- _Prompt_: For the entries that follow, restate word for word the line containing "bytes is found.", the line containing "10. The Pool", and every line that lies between them.

START Supplied data

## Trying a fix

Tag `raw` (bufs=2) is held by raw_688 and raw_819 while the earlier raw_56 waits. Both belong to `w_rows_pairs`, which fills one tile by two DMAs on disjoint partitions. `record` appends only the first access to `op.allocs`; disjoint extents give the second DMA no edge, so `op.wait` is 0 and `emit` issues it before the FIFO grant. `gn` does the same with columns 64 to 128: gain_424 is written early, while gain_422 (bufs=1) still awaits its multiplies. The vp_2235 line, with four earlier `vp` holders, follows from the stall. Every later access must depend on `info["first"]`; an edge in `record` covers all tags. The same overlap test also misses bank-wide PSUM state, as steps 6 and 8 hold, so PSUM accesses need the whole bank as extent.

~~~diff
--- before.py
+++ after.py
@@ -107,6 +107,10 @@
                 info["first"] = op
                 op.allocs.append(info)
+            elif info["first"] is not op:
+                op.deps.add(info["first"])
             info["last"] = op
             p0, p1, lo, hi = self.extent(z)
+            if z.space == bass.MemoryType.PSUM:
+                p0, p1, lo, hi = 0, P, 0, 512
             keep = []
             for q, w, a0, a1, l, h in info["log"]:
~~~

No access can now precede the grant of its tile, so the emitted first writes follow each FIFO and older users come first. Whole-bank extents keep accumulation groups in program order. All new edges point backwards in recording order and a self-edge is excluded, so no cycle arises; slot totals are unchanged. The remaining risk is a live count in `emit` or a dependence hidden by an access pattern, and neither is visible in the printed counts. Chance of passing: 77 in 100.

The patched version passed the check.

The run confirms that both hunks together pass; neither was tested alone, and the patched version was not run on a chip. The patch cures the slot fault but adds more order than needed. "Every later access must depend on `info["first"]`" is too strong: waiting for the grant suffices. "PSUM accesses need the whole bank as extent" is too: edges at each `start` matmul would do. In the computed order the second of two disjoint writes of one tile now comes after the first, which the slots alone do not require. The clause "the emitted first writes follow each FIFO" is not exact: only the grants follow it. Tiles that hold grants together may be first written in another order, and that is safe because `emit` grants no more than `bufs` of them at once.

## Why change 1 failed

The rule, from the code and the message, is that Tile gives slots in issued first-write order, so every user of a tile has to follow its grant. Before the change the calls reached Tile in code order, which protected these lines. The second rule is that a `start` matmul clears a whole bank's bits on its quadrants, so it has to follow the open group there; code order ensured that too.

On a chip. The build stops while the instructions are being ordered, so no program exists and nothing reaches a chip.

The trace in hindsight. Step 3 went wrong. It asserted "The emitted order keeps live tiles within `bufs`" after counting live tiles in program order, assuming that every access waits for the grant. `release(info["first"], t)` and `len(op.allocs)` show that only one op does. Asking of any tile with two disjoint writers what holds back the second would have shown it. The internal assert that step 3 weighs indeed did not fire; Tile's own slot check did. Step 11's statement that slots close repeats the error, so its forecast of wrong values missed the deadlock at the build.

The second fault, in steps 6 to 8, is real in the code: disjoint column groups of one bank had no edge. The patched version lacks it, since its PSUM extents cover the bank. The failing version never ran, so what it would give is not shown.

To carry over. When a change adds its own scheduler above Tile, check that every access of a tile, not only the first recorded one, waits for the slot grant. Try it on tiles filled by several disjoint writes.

END Supplied data
START Supplied data

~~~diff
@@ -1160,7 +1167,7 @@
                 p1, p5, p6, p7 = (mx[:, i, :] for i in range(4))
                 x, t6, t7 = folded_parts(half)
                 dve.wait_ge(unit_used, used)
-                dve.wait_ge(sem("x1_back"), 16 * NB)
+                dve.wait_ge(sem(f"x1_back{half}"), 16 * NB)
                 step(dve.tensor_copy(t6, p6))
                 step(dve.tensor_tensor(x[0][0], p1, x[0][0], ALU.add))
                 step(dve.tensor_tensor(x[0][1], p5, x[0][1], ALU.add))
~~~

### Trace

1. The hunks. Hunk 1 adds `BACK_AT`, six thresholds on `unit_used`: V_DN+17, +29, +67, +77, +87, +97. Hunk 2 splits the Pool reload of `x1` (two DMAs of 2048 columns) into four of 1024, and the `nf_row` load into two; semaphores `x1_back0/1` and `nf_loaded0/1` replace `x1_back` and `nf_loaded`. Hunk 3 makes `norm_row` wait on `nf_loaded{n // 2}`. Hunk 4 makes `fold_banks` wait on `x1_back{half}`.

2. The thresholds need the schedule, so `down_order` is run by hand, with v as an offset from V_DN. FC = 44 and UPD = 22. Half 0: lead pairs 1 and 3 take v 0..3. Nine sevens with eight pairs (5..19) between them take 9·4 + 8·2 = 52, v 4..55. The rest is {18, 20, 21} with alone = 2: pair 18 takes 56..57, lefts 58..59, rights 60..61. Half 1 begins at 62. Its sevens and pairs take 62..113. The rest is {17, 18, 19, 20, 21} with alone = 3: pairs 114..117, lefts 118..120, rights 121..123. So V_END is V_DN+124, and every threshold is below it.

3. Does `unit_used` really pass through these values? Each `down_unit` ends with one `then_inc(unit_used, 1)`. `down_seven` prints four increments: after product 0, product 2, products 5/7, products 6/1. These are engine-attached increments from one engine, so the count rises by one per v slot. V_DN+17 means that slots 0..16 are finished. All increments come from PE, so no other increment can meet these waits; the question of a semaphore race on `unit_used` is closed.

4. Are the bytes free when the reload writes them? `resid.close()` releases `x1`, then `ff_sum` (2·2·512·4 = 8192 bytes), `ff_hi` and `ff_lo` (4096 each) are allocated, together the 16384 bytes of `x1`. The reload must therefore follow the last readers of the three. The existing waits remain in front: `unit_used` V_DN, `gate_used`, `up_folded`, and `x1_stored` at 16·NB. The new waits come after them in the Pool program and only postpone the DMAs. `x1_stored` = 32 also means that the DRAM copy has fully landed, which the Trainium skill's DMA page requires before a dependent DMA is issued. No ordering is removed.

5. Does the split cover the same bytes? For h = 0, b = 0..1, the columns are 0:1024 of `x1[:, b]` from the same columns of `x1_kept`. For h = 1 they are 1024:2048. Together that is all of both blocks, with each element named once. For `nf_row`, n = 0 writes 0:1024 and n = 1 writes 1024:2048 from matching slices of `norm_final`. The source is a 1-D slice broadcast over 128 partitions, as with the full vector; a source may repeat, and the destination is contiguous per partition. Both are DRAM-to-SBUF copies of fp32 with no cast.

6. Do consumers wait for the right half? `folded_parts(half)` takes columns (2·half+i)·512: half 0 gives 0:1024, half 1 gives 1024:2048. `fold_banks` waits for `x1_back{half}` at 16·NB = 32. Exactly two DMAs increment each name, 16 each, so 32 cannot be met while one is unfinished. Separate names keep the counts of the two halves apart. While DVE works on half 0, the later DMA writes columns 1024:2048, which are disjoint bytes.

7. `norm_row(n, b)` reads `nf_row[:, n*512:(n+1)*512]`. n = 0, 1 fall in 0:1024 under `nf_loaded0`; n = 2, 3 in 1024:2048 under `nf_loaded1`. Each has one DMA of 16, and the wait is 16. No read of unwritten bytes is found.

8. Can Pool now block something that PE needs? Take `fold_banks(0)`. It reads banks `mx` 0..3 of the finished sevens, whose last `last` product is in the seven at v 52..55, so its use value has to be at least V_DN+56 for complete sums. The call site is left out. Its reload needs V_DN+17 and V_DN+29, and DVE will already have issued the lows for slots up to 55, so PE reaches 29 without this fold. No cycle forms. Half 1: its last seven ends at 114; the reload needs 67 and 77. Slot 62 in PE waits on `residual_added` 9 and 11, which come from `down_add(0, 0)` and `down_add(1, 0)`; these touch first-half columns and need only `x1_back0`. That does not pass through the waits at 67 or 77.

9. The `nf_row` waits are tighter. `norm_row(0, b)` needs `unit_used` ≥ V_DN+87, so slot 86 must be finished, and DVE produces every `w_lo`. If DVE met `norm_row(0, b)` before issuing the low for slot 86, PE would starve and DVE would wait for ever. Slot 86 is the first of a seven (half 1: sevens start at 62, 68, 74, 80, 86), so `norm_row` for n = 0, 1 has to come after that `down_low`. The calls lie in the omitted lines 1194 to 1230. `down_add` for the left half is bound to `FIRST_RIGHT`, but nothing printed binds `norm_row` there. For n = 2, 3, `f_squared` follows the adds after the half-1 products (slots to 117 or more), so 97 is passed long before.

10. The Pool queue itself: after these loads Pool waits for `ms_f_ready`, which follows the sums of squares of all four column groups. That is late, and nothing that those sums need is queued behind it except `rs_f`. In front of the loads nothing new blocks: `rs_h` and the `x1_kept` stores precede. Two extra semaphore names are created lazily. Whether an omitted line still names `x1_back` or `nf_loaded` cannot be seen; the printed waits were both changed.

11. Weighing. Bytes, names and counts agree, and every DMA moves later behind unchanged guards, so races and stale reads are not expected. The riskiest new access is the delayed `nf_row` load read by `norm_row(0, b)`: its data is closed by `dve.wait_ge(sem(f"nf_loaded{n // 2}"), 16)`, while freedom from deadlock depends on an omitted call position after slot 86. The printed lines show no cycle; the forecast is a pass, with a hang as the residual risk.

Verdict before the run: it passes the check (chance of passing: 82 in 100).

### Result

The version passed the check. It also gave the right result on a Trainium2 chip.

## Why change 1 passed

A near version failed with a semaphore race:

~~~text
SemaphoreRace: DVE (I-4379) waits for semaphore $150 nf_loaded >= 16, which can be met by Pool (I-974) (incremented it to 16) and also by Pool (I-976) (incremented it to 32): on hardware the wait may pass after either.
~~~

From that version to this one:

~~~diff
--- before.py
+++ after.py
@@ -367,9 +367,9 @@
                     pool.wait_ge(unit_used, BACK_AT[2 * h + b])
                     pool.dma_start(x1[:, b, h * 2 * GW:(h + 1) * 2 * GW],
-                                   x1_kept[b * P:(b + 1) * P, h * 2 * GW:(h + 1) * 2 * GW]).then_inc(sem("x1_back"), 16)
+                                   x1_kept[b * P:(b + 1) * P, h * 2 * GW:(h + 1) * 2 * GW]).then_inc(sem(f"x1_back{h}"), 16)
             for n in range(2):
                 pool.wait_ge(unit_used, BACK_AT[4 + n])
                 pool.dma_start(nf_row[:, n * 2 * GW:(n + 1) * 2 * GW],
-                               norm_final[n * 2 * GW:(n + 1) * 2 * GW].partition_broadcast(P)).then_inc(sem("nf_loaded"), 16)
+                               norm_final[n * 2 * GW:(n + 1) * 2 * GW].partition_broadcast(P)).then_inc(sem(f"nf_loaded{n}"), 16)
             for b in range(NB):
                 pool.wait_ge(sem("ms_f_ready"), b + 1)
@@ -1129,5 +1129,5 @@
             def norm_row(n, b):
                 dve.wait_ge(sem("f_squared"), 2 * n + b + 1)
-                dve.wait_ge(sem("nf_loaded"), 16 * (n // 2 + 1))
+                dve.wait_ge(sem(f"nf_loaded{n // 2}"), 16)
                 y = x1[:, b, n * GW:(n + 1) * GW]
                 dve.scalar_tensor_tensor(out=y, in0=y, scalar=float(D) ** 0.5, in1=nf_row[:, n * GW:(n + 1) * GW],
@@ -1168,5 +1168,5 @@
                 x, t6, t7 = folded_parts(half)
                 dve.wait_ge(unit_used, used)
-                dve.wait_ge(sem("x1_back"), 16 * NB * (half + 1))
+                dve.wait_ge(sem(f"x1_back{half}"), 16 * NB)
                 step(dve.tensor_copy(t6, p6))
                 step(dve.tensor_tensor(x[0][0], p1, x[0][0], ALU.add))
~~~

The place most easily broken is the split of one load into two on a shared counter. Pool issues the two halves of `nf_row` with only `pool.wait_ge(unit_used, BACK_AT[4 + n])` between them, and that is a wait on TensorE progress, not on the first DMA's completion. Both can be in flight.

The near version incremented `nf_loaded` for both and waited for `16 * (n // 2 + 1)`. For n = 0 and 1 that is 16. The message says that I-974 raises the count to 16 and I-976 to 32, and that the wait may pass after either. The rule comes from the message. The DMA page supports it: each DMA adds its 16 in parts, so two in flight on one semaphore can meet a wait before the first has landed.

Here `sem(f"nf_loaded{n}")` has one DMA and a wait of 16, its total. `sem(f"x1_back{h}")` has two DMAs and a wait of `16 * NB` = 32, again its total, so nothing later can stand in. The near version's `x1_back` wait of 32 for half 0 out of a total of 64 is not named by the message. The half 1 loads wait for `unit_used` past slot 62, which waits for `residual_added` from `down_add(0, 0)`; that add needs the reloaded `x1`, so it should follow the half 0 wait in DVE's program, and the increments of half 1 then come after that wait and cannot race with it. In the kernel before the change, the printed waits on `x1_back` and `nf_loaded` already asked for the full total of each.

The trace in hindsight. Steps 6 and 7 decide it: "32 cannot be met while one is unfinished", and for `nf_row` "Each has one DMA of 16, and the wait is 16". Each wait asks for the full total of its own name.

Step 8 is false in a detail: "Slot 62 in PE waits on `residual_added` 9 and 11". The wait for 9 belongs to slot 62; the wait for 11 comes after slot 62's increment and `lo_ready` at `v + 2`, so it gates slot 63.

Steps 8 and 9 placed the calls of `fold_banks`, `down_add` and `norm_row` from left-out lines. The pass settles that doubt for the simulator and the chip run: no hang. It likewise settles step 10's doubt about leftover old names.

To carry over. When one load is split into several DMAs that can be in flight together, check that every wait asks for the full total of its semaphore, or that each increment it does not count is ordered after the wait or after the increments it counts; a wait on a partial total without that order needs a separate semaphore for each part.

END Supplied data

- _Solution for this exercise_:
7. `norm_row(n, b)` reads `nf_row[:, n*512:(n+1)*512]`. n = 0, 1 fall in 0:1024 under `nf_loaded0`; n = 2, 3 in 1024:2048 under `nf_loaded1`. Each has one DMA of 16, and the wait is 16. No read of unwritten bytes is found.

8. Can Pool now block something that PE needs? Take `fold_banks(0)`. It reads banks `mx` 0..3 of the finished sevens, whose last `last` product is in the seven at v 52..55, so its use value has to be at least V_DN+56 for complete sums. The call site is left out. Its reload needs V_DN+17 and V_DN+29, and DVE will already have issued the lows for slots up to 55, so PE reaches 29 without this fold. No cycle forms. Half 1: its last seven ends at 114; the reload needs 67 and 77. Slot 62 in PE waits on `residual_added` 9 and 11, which come from `down_add(0, 0)` and `down_add(1, 0)`; these touch first-half columns and need only `x1_back0`. That does not pass through the waits at 67 or 77.

9. The `nf_row` waits are tighter. `norm_row(0, b)` needs `unit_used` ≥ V_DN+87, so slot 86 must be finished, and DVE produces every `w_lo`. If DVE met `norm_row(0, b)` before issuing the low for slot 86, PE would starve and DVE would wait for ever. Slot 86 is the first of a seven (half 1: sevens start at 62, 68, 74, 80, 86), so `norm_row` for n = 0, 1 has to come after that `down_low`. The calls lie in the omitted lines 1194 to 1230. `down_add` for the left half is bound to `FIRST_RIGHT`, but nothing printed binds `norm_row` there. For n = 2, 3, `f_squared` follows the adds after the half-1 products (slots to 117 or more), so 97 is passed long before.

10. The Pool queue itself: after these loads Pool waits for `ms_f_ready`, which follows the sums of squares of all four column groups. That is late, and nothing that those sums need is queued behind it except `rs_f`. In front of the loads nothing new blocks: `rs_h` and the `x1_kept` stores precede. Two extra semaphore names are created lazily. Whether an omitted line still names `x1_back` or `nf_loaded` cannot be seen; the printed waits were both changed.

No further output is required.